◆ ACTION ITEM ◆
Transcribe word for word the lines below from the line with "ssm_lam_im: float32 [1, 32, 64]" through the line with "w_route_expert: float32 [1, 1024, 16]", ends included.

Stored items from a collection:
++++++++++

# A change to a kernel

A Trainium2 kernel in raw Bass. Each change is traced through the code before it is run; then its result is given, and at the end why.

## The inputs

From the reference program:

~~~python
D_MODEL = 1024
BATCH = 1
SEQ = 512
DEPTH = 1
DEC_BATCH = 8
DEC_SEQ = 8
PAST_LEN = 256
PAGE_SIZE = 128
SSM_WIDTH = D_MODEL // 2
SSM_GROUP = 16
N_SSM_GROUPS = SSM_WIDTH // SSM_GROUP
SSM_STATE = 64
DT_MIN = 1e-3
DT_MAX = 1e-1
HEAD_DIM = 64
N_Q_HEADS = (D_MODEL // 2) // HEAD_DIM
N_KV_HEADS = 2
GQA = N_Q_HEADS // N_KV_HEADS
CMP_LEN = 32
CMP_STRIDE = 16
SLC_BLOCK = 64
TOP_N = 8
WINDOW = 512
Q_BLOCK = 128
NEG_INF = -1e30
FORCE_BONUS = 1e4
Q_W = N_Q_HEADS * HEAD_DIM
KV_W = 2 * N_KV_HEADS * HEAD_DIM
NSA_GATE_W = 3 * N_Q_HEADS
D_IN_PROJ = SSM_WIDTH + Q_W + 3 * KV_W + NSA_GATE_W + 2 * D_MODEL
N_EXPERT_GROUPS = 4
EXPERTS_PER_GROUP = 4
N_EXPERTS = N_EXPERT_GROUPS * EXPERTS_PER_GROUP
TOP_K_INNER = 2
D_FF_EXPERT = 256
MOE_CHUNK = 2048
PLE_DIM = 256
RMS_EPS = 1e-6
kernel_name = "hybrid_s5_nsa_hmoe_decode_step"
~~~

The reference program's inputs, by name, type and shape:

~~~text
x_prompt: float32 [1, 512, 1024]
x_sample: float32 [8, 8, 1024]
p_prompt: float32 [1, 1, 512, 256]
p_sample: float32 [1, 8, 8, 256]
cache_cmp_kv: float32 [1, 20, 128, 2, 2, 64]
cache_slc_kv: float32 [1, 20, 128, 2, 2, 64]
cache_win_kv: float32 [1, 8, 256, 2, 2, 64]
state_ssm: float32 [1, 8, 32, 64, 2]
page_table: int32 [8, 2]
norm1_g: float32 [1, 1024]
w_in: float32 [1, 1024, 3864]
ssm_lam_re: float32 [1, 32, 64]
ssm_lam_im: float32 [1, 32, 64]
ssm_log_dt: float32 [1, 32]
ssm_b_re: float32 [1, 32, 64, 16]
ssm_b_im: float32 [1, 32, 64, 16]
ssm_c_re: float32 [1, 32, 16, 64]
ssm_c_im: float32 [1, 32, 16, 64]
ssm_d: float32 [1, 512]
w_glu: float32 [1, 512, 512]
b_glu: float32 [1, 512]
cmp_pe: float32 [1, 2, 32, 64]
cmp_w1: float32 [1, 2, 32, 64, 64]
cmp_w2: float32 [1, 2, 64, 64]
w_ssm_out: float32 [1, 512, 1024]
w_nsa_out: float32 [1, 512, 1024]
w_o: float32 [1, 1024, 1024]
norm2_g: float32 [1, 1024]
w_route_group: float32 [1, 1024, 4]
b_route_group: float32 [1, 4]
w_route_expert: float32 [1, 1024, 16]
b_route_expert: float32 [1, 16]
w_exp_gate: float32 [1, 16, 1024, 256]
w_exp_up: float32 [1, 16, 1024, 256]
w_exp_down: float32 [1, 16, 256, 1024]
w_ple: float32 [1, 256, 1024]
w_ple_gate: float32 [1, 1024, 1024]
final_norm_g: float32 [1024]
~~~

++++++++++

◆ RESPONSE TO THIS EXERCISE ◆
ssm_lam_im: float32 [1, 32, 64]
ssm_log_dt: float32 [1, 32]
ssm_b_re: float32 [1, 32, 64, 16]
ssm_b_im: float32 [1, 32, 64, 16]
ssm_c_re: float32 [1, 32, 16, 64]
ssm_c_im: float32 [1, 32, 16, 64]
ssm_d: float32 [1, 512]
w_glu: float32 [1, 512, 512]
b_glu: float32 [1, 512]
cmp_pe: float32 [1, 2, 32, 64]
cmp_w1: float32 [1, 2, 32, 64, 64]
cmp_w2: float32 [1, 2, 64, 64]
w_ssm_out: float32 [1, 512, 1024]
w_nsa_out: float32 [1, 512, 1024]
w_o: float32 [1, 1024, 1024]
norm2_g: float32 [1, 1024]
w_route_group: float32 [1, 1024, 4]
b_route_group: float32 [1, 4]
w_route_expert: float32 [1, 1024, 16]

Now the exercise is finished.